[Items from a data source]
● ● ● ● ● ● ●

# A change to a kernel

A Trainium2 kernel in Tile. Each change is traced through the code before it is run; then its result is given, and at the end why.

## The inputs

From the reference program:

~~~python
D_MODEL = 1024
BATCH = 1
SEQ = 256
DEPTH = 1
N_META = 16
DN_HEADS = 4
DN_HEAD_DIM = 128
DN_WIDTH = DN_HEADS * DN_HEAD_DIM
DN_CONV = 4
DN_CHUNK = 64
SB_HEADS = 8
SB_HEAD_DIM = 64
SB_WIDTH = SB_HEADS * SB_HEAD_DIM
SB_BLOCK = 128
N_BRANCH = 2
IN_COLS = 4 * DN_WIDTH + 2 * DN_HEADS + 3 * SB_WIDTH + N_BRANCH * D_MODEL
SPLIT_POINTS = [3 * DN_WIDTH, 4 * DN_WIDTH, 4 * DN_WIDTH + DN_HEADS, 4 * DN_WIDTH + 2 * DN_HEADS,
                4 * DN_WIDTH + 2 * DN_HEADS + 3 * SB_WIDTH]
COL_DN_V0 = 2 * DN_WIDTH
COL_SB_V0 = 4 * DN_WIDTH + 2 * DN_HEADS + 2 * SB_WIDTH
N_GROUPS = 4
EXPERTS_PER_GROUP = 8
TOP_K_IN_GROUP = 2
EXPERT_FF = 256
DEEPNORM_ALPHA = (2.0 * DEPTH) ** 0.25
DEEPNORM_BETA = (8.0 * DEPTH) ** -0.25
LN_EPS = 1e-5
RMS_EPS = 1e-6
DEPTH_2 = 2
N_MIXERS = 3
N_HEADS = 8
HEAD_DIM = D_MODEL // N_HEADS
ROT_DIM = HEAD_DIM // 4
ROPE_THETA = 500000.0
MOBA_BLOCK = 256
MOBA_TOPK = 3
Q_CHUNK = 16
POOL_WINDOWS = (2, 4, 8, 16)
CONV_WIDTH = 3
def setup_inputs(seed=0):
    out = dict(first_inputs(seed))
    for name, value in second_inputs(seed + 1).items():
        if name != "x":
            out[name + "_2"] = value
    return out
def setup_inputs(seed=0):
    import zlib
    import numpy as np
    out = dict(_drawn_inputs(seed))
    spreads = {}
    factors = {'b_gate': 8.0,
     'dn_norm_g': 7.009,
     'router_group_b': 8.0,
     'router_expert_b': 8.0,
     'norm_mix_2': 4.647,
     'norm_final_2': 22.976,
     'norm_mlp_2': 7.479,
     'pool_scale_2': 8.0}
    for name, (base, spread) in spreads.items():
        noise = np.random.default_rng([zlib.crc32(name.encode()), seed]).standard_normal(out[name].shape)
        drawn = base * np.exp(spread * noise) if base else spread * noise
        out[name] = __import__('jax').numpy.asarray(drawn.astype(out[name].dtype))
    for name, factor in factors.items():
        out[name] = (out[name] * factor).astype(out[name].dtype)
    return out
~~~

● ● ● ● ● ● ●

• _Activity_: Each line from the top of the data, up to and including the line that contains "SB_HEAD_DIM = 64", should be set down exactly.

• _Output for this exercise_:
# A change to a kernel

A Trainium2 kernel in Tile. Each change is traced through the code before it is run; then its result is given, and at the end why.

## The inputs

From the reference program:

~~~python
D_MODEL = 1024
BATCH = 1
SEQ = 256
DEPTH = 1
N_META = 16
DN_HEADS = 4
DN_HEAD_DIM = 128
DN_WIDTH = DN_HEADS * DN_HEAD_DIM
DN_CONV = 4
DN_CHUNK = 64
SB_HEADS = 8
SB_HEAD_DIM = 64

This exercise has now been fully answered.